WHAT THE TASK ASKS: Give the listing again in full, matching it character for character.

EXTRACTED DATA:
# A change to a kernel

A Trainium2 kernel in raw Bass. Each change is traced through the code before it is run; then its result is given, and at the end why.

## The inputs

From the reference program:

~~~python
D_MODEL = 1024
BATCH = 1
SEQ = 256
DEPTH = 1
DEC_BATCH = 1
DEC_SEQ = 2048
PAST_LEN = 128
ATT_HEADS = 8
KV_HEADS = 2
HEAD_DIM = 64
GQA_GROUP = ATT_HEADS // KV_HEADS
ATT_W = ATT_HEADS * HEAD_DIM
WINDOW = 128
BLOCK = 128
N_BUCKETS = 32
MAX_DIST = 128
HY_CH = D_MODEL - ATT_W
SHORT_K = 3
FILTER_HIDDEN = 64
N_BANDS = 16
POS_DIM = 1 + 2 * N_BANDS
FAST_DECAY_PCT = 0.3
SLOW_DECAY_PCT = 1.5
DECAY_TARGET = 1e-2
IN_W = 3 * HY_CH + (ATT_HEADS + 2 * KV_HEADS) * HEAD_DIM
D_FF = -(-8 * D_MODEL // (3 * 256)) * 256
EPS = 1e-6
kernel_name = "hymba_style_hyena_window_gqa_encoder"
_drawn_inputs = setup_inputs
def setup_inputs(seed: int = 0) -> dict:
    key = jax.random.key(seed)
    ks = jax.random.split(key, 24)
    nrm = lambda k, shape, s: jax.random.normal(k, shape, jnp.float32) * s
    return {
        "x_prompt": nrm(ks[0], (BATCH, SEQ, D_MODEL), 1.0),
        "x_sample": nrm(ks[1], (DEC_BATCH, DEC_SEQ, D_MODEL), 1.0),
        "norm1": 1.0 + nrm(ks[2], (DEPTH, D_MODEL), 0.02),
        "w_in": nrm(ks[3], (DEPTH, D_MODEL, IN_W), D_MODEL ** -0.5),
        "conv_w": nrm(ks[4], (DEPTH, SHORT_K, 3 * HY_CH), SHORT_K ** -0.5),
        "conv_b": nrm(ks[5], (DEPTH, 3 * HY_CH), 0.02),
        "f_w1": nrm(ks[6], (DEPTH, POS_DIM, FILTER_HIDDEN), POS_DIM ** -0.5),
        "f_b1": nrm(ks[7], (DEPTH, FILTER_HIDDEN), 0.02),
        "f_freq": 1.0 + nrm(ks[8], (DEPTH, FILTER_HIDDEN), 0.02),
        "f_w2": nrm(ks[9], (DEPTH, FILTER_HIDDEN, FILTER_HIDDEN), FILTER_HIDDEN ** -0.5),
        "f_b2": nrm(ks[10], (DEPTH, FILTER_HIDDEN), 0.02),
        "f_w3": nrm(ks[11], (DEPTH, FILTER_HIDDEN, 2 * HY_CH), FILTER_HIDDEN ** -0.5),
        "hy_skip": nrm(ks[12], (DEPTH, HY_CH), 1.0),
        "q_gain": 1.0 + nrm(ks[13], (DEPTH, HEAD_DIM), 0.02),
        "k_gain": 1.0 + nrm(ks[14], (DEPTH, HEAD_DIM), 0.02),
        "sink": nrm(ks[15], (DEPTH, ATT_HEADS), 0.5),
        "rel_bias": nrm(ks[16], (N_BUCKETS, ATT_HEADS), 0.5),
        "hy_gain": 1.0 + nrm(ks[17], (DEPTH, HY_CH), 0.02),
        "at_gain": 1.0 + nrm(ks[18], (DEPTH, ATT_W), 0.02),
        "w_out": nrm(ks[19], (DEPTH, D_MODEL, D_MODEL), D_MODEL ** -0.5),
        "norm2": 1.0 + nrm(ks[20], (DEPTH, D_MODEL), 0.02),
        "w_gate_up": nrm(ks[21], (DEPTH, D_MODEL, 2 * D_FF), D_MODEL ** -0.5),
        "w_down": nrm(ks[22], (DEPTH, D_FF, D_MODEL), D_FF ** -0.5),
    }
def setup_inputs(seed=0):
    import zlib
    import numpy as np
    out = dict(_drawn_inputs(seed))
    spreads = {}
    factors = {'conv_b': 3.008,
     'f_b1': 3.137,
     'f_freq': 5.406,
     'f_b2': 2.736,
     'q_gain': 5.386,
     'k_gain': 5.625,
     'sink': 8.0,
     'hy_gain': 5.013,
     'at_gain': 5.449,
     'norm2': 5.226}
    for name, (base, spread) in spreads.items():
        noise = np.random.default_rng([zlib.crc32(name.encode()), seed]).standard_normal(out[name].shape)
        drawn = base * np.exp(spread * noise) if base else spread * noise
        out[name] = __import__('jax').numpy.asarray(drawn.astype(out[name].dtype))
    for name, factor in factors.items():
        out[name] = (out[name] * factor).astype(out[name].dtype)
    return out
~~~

EXERCISE ANSWER:
# A change to a kernel

A Trainium2 kernel in raw Bass. Each change is traced through the code before it is run; then its result is given, and at the end why.

## The inputs

From the reference program:

~~~python
D_MODEL = 1024
BATCH = 1
SEQ = 256
DEPTH = 1
DEC_BATCH = 1
DEC_SEQ = 2048
PAST_LEN = 128
ATT_HEADS = 8
KV_HEADS = 2
HEAD_DIM = 64
GQA_GROUP = ATT_HEADS // KV_HEADS
ATT_W = ATT_HEADS * HEAD_DIM
WINDOW = 128
BLOCK = 128
N_BUCKETS = 32
MAX_DIST = 128
HY_CH = D_MODEL - ATT_W
SHORT_K = 3
FILTER_HIDDEN = 64
N_BANDS = 16
POS_DIM = 1 + 2 * N_BANDS
FAST_DECAY_PCT = 0.3
SLOW_DECAY_PCT = 1.5
DECAY_TARGET = 1e-2
IN_W = 3 * HY_CH + (ATT_HEADS + 2 * KV_HEADS) * HEAD_DIM
D_FF = -(-8 * D_MODEL // (3 * 256)) * 256
EPS = 1e-6
kernel_name = "hymba_style_hyena_window_gqa_encoder"
_drawn_inputs = setup_inputs
def setup_inputs(seed: int = 0) -> dict:
    key = jax.random.key(seed)
    ks = jax.random.split(key, 24)
    nrm = lambda k, shape, s: jax.random.normal(k, shape, jnp.float32) * s
    return {
        "x_prompt": nrm(ks[0], (BATCH, SEQ, D_MODEL), 1.0),
        "x_sample": nrm(ks[1], (DEC_BATCH, DEC_SEQ, D_MODEL), 1.0),
        "norm1": 1.0 + nrm(ks[2], (DEPTH, D_MODEL), 0.02),
        "w_in": nrm(ks[3], (DEPTH, D_MODEL, IN_W), D_MODEL ** -0.5),
        "conv_w": nrm(ks[4], (DEPTH, SHORT_K, 3 * HY_CH), SHORT_K ** -0.5),
        "conv_b": nrm(ks[5], (DEPTH, 3 * HY_CH), 0.02),
        "f_w1": nrm(ks[6], (DEPTH, POS_DIM, FILTER_HIDDEN), POS_DIM ** -0.5),
        "f_b1": nrm(ks[7], (DEPTH, FILTER_HIDDEN), 0.02),
        "f_freq": 1.0 + nrm(ks[8], (DEPTH, FILTER_HIDDEN), 0.02),
        "f_w2": nrm(ks[9], (DEPTH, FILTER_HIDDEN, FILTER_HIDDEN), FILTER_HIDDEN ** -0.5),
        "f_b2": nrm(ks[10], (DEPTH, FILTER_HIDDEN), 0.02),
        "f_w3": nrm(ks[11], (DEPTH, FILTER_HIDDEN, 2 * HY_CH), FILTER_HIDDEN ** -0.5),
        "hy_skip": nrm(ks[12], (DEPTH, HY_CH), 1.0),
        "q_gain": 1.0 + nrm(ks[13], (DEPTH, HEAD_DIM), 0.02),
        "k_gain": 1.0 + nrm(ks[14], (DEPTH, HEAD_DIM), 0.02),
        "sink": nrm(ks[15], (DEPTH, ATT_HEADS), 0.5),
        "rel_bias": nrm(ks[16], (N_BUCKETS, ATT_HEADS), 0.5),
        "hy_gain": 1.0 + nrm(ks[17], (DEPTH, HY_CH), 0.02),
        "at_gain": 1.0 + nrm(ks[18], (DEPTH, ATT_W), 0.02),
        "w_out": nrm(ks[19], (DEPTH, D_MODEL, D_MODEL), D_MODEL ** -0.5),
        "norm2": 1.0 + nrm(ks[20], (DEPTH, D_MODEL), 0.02),
        "w_gate_up": nrm(ks[21], (DEPTH, D_MODEL, 2 * D_FF), D_MODEL ** -0.5),
        "w_down": nrm(ks[22], (DEPTH, D_FF, D_MODEL), D_FF ** -0.5),
    }
def setup_inputs(seed=0):
    import zlib
    import numpy as np
    out = dict(_drawn_inputs(seed))
    spreads = {}
    factors = {'conv_b': 3.008,
     'f_b1': 3.137,
     'f_freq': 5.406,
     'f_b2': 2.736,
     'q_gain': 5.386,
     'k_gain': 5.625,
     'sink': 8.0,
     'hy_gain': 5.013,
     'at_gain': 5.449,
     'norm2': 5.226}
    for name, (base, spread) in spreads.items():
        noise = np.random.default_rng([zlib.crc32(name.encode()), seed]).standard_normal(out[name].shape)
        drawn = base * np.exp(spread * noise) if base else spread * noise
        out[name] = __import__('jax').numpy.asarray(drawn.astype(out[name].dtype))
    for name, factor in factors.items():
        out[name] = (out[name] * factor).astype(out[name].dtype)
    return out
~~~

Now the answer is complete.